[Start of section]
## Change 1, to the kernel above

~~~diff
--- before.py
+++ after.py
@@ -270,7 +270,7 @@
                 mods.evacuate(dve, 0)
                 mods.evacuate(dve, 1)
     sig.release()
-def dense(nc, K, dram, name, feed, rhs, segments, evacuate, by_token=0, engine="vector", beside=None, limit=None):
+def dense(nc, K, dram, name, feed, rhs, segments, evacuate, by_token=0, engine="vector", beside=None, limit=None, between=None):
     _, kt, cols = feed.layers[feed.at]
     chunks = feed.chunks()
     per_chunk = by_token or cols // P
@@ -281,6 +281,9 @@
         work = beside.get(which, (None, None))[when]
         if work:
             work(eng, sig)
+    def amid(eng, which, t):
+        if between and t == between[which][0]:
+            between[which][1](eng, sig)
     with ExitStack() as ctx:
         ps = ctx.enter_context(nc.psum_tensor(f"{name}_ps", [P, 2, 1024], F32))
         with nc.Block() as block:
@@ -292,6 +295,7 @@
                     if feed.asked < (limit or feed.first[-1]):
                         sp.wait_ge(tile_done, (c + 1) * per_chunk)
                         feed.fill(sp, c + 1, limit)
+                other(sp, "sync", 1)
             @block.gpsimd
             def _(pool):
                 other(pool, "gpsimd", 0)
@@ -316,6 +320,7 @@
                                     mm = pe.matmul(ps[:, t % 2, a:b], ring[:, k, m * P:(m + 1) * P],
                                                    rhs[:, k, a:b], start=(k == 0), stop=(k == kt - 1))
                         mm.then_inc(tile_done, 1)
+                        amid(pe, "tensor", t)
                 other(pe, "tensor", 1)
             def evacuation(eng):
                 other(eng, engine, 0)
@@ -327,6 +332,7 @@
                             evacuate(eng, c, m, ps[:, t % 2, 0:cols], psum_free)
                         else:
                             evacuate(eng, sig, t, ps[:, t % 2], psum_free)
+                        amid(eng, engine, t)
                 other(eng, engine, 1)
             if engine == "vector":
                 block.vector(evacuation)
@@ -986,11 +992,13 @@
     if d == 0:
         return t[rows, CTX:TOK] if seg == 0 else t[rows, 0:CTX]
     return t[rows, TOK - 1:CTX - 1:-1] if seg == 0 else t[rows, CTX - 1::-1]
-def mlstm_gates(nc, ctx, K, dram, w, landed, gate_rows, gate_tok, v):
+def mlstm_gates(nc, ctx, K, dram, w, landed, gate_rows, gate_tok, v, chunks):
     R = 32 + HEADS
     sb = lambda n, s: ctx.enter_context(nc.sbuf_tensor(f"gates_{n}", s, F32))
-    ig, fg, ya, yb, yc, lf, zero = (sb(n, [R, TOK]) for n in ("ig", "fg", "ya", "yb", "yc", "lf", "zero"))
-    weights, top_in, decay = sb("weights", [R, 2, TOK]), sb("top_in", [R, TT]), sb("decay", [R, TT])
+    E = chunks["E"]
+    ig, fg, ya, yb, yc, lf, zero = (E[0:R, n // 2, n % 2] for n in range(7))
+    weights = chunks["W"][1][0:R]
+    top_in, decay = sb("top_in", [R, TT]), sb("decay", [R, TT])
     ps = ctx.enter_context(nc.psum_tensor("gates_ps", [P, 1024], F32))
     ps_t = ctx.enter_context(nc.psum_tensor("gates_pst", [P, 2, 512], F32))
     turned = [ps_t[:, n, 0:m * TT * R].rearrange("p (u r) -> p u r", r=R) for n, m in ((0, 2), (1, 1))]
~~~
[End of section]
About this task: Quote the lines of the listing above that run from the line with "return t[rows, CTX:TOK]" through its last line, both included, and nothing else.

Problem solution:
         return t[rows, CTX:TOK] if seg == 0 else t[rows, 0:CTX]
     return t[rows, TOK - 1:CTX - 1:-1] if seg == 0 else t[rows, CTX - 1::-1]
-def mlstm_gates(nc, ctx, K, dram, w, landed, gate_rows, gate_tok, v):
+def mlstm_gates(nc, ctx, K, dram, w, landed, gate_rows, gate_tok, v, chunks):
     R = 32 + HEADS
     sb = lambda n, s: ctx.enter_context(nc.sbuf_tensor(f"gates_{n}", s, F32))
-    ig, fg, ya, yb, yc, lf, zero = (sb(n, [R, TOK]) for n in ("ig", "fg", "ya", "yb", "yc", "lf", "zero"))
-    weights, top_in, decay = sb("weights", [R, 2, TOK]), sb("top_in", [R, TT]), sb("decay", [R, TT])
+    E = chunks["E"]
+    ig, fg, ya, yb, yc, lf, zero = (E[0:R, n // 2, n % 2] for n in range(7))
+    weights = chunks["W"][1][0:R]
+    top_in, decay = sb("top_in", [R, TT]), sb("decay", [R, TT])
     ps = ctx.enter_context(nc.psum_tensor("gates_ps", [P, 1024], F32))
     ps_t = ctx.enter_context(nc.psum_tensor("gates_pst", [P, 2, 512], F32))
     turned = [ps_t[:, n, 0:m * TT * R].rearrange("p (u r) -> p u r", r=R) for n, m in ((0, 2), (1, 1))]
~~~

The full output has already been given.